_Work order_.
Produce word for word the lines of the data below running from the one that has "The deciding rule" to the one that has "On a chip. No", inclusive, and no others.

_Exercise materials_.
************

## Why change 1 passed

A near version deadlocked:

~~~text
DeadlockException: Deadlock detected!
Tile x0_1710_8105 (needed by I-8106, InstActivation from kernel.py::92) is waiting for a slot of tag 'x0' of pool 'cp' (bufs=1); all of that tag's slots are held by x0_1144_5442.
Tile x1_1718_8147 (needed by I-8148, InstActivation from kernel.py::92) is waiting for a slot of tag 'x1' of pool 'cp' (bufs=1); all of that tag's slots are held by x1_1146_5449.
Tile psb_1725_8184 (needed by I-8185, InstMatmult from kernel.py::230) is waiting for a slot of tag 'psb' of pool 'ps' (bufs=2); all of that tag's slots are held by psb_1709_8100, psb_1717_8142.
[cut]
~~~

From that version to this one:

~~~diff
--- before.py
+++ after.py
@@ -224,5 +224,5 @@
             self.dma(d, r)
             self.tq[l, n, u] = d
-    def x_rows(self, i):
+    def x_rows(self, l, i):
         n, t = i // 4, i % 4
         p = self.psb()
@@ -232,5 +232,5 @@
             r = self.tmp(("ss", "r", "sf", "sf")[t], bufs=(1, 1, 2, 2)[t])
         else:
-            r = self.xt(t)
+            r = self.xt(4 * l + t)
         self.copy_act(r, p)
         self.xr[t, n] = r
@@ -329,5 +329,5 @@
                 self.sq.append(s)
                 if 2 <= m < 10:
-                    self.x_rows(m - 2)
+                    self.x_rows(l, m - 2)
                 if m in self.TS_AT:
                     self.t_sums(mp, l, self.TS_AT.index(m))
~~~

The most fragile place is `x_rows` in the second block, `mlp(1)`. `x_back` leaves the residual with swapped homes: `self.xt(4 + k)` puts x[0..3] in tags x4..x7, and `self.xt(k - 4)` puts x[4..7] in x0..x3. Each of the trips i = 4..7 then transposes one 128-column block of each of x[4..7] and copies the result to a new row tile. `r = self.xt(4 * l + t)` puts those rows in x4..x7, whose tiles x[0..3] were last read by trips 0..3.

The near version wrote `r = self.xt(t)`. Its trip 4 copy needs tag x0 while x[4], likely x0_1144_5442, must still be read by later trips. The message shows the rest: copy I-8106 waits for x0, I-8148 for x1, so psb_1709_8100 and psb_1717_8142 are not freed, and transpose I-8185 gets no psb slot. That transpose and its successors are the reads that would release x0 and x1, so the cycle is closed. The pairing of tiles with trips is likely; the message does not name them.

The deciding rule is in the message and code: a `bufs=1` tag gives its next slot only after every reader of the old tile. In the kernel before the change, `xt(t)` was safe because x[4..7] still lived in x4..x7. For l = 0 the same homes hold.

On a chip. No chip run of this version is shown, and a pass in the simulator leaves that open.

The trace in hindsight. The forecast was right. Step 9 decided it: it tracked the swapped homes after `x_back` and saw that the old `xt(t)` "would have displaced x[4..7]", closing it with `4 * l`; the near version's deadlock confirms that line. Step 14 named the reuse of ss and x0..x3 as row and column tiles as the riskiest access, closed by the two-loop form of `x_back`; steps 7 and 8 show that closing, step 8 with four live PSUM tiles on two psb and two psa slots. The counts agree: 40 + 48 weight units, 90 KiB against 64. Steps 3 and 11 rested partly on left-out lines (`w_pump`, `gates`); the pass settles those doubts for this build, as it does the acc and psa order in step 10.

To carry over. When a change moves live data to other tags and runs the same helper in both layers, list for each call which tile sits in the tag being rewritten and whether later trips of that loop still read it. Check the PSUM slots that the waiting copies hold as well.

************

_Exercise response_.
The deciding rule is in the message and code: a `bufs=1` tag gives its next slot only after every reader of the old tile. In the kernel before the change, `xt(t)` was safe because x[4..7] still lived in x4..x7. For l = 0 the same homes hold.

On a chip. No chip run of this version is shown, and a pass in the simulator leaves that open.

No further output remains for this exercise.